## [ACTIVITY]
Return, from the lines below, each one that includes the word "import".

## [Dataset entries]

---+---

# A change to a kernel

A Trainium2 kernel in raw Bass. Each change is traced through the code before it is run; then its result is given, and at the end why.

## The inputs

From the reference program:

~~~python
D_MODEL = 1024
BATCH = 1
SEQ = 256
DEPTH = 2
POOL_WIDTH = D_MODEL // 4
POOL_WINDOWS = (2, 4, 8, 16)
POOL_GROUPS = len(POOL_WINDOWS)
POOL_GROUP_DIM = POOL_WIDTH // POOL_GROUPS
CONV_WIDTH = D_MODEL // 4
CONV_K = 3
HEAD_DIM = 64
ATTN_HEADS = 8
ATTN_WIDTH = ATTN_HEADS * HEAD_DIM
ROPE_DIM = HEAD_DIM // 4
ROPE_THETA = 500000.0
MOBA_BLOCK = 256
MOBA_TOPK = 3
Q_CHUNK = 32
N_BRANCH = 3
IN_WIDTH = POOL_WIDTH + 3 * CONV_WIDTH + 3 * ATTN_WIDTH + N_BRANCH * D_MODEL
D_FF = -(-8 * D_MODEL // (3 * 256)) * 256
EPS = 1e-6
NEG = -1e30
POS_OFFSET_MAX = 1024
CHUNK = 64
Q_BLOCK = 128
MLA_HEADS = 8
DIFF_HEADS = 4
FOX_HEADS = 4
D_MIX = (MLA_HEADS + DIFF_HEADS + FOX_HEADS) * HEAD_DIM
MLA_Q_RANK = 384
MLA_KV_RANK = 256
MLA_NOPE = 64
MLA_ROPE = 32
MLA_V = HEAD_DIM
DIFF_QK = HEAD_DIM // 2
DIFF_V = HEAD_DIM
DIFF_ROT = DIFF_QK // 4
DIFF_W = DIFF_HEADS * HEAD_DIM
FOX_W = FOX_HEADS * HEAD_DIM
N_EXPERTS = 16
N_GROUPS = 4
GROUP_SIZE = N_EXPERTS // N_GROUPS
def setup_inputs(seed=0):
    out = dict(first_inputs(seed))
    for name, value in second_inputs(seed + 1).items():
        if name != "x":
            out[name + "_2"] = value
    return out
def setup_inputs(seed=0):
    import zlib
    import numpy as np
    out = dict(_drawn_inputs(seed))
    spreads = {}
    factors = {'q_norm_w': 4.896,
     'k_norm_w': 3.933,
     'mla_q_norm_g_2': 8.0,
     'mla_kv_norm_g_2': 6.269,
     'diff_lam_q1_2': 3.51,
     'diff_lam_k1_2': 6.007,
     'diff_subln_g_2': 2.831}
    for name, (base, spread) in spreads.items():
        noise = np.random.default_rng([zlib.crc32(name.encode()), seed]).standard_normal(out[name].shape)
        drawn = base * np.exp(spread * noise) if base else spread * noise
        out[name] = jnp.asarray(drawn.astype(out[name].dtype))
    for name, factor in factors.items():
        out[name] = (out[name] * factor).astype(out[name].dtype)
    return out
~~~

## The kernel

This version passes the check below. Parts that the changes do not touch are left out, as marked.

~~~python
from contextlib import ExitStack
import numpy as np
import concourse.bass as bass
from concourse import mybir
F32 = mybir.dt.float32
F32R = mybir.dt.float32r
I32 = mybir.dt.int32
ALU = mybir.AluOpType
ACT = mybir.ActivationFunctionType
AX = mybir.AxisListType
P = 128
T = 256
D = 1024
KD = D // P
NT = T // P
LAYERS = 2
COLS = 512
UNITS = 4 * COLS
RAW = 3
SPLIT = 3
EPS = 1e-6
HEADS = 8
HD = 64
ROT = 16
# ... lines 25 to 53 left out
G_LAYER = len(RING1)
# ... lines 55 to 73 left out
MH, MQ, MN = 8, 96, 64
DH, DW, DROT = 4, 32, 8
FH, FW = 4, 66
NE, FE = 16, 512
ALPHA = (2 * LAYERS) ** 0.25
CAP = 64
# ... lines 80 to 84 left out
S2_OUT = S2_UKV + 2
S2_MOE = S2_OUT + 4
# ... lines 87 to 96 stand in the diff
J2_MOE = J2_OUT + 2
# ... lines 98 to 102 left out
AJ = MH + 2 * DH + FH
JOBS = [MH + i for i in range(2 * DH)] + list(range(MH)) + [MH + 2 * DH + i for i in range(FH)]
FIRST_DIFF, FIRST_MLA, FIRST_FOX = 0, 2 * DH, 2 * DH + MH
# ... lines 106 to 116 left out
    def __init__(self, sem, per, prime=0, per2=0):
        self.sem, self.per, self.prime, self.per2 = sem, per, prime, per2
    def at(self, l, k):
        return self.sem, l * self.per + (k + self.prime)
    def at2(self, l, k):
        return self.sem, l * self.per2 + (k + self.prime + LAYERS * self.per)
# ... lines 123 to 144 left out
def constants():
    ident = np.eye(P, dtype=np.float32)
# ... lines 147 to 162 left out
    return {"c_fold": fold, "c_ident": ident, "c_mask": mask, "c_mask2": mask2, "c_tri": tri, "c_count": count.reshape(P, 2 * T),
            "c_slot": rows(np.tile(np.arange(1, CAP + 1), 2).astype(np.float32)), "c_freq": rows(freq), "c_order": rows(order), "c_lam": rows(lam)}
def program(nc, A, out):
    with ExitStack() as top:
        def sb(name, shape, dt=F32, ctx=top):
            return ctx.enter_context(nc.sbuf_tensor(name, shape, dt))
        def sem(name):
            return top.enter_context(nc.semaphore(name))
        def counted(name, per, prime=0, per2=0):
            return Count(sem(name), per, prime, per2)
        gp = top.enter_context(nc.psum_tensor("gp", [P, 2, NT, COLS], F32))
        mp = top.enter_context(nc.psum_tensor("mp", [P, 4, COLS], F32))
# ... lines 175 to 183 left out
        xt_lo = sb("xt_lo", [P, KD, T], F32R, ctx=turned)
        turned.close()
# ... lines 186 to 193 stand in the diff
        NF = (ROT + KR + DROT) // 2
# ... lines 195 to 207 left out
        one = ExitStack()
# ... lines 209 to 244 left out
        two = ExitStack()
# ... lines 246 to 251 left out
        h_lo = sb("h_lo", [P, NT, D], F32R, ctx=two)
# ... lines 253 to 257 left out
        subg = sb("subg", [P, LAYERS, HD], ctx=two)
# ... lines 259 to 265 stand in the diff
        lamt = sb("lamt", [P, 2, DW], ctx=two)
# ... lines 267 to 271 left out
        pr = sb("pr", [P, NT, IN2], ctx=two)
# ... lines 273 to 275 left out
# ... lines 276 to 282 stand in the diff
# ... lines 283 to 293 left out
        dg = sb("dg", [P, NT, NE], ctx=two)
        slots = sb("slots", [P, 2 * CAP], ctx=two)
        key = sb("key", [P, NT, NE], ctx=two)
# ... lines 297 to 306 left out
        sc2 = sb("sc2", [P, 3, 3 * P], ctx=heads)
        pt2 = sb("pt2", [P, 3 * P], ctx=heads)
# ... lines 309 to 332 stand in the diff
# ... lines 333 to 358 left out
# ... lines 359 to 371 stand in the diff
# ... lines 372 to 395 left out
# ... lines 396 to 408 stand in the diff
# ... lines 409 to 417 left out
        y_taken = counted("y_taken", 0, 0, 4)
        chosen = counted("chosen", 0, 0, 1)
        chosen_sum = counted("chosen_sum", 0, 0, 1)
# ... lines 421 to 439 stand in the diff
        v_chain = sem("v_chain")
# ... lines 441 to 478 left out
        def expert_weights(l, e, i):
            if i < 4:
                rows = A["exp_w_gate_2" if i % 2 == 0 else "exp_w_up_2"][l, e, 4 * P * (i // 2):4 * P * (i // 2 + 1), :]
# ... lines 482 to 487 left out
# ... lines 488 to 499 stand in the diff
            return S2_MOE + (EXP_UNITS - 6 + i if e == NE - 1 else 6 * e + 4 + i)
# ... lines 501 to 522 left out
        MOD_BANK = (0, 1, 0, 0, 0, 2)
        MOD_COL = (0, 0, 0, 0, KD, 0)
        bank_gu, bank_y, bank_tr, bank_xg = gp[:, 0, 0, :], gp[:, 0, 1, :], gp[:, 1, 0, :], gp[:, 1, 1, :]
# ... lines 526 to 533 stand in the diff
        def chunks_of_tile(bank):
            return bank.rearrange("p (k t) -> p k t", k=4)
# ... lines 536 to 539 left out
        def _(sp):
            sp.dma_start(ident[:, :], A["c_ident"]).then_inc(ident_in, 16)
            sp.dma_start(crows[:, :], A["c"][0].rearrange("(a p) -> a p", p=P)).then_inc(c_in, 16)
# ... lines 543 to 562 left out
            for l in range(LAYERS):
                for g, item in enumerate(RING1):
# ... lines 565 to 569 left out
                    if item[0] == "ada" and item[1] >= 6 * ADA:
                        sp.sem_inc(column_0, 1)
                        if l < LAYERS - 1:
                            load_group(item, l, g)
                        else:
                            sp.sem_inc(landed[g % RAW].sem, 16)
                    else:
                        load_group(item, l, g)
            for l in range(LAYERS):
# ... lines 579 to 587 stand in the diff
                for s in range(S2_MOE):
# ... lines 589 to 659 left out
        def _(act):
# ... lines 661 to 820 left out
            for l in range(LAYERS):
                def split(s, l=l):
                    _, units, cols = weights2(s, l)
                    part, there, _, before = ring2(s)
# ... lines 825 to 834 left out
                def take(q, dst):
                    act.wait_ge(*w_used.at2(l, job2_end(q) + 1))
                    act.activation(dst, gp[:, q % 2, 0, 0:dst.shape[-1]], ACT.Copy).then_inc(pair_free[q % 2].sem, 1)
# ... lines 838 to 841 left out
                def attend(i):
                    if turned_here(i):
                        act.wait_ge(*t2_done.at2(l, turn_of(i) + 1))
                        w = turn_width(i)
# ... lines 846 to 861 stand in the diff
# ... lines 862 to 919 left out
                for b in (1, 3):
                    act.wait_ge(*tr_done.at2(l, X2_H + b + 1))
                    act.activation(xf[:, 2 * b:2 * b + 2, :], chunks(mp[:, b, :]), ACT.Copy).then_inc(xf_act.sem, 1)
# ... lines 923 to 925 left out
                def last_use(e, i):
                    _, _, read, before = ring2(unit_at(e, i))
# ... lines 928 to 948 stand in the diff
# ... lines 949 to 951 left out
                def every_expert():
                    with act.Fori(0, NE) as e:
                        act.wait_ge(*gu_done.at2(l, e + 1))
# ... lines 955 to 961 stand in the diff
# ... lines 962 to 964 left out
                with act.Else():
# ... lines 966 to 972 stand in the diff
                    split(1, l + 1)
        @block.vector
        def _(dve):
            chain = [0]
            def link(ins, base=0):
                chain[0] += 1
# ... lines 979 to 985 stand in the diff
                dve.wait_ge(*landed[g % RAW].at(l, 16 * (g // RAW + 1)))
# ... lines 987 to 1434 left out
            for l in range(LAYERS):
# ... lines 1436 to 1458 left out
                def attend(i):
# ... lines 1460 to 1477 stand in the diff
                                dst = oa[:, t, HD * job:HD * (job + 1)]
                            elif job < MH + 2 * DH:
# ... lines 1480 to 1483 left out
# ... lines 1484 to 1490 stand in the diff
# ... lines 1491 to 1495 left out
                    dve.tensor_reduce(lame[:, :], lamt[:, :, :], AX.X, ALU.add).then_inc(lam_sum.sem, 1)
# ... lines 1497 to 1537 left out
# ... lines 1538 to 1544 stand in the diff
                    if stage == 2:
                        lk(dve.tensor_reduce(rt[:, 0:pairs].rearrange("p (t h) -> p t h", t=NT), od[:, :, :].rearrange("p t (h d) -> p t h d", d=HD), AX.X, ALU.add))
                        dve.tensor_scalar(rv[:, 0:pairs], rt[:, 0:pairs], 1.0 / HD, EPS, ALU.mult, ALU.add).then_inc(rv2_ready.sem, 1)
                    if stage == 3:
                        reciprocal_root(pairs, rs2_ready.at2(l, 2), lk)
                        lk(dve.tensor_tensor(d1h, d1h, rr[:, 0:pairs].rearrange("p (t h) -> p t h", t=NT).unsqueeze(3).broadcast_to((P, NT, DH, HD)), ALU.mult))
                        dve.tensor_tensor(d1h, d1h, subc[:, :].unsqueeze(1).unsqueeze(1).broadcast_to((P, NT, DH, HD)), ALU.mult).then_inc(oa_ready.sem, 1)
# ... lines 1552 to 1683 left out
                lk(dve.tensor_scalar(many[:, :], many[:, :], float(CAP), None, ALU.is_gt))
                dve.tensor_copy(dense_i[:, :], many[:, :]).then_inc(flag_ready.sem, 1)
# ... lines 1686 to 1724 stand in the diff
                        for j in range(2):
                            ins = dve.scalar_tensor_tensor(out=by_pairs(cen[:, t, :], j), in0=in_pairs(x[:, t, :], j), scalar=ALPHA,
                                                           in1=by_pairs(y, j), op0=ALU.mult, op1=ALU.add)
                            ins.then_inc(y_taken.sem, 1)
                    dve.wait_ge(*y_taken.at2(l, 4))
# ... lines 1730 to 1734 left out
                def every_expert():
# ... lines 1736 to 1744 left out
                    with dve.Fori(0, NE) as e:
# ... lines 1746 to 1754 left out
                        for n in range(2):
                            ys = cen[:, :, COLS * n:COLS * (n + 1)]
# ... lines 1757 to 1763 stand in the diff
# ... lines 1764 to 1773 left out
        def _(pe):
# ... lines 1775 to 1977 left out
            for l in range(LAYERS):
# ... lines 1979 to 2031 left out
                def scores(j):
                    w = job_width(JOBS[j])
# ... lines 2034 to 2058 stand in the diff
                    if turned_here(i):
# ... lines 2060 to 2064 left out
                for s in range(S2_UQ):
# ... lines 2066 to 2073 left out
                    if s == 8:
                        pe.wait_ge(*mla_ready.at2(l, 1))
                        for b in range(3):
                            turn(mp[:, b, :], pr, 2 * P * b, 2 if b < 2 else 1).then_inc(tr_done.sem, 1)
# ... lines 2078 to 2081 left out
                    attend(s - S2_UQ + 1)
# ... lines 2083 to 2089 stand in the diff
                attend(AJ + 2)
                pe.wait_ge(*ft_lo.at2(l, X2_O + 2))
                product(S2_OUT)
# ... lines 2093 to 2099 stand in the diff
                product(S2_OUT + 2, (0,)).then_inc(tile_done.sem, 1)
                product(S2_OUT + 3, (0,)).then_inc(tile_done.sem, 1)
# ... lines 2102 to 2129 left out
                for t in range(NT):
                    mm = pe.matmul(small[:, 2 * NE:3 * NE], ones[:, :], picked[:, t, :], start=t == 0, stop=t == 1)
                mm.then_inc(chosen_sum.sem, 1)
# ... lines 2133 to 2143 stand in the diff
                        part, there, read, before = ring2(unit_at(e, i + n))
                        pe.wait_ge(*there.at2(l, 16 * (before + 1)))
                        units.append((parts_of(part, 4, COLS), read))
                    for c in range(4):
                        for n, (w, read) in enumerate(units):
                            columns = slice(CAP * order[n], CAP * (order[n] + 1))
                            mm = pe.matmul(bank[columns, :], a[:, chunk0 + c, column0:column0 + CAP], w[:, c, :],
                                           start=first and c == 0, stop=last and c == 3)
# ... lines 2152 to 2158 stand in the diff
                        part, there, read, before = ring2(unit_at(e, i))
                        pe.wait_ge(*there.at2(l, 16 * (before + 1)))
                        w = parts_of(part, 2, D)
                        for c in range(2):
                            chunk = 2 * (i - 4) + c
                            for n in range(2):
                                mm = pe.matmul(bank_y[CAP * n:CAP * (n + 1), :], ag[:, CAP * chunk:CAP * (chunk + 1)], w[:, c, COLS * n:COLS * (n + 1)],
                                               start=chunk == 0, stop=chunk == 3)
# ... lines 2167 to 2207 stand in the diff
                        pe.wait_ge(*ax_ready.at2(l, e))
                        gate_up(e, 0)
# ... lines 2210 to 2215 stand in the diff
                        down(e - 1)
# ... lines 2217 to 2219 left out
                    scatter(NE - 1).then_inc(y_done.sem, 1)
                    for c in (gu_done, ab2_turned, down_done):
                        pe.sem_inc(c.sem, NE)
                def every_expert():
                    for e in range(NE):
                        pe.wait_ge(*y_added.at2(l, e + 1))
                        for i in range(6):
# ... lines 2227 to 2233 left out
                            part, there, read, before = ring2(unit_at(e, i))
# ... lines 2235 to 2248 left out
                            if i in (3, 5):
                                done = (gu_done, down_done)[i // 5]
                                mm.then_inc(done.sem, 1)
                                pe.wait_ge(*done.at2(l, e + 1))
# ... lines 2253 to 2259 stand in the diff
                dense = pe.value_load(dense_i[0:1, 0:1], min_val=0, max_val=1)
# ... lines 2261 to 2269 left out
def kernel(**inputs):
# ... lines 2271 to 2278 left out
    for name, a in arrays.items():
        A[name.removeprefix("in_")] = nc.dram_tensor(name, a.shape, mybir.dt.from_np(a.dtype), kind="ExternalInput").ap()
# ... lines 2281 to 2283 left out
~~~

---+---

## [RESULT]
    import zlib
    import numpy as np
from contextlib import ExitStack
import numpy as np
import concourse.bass as bass
from concourse import mybir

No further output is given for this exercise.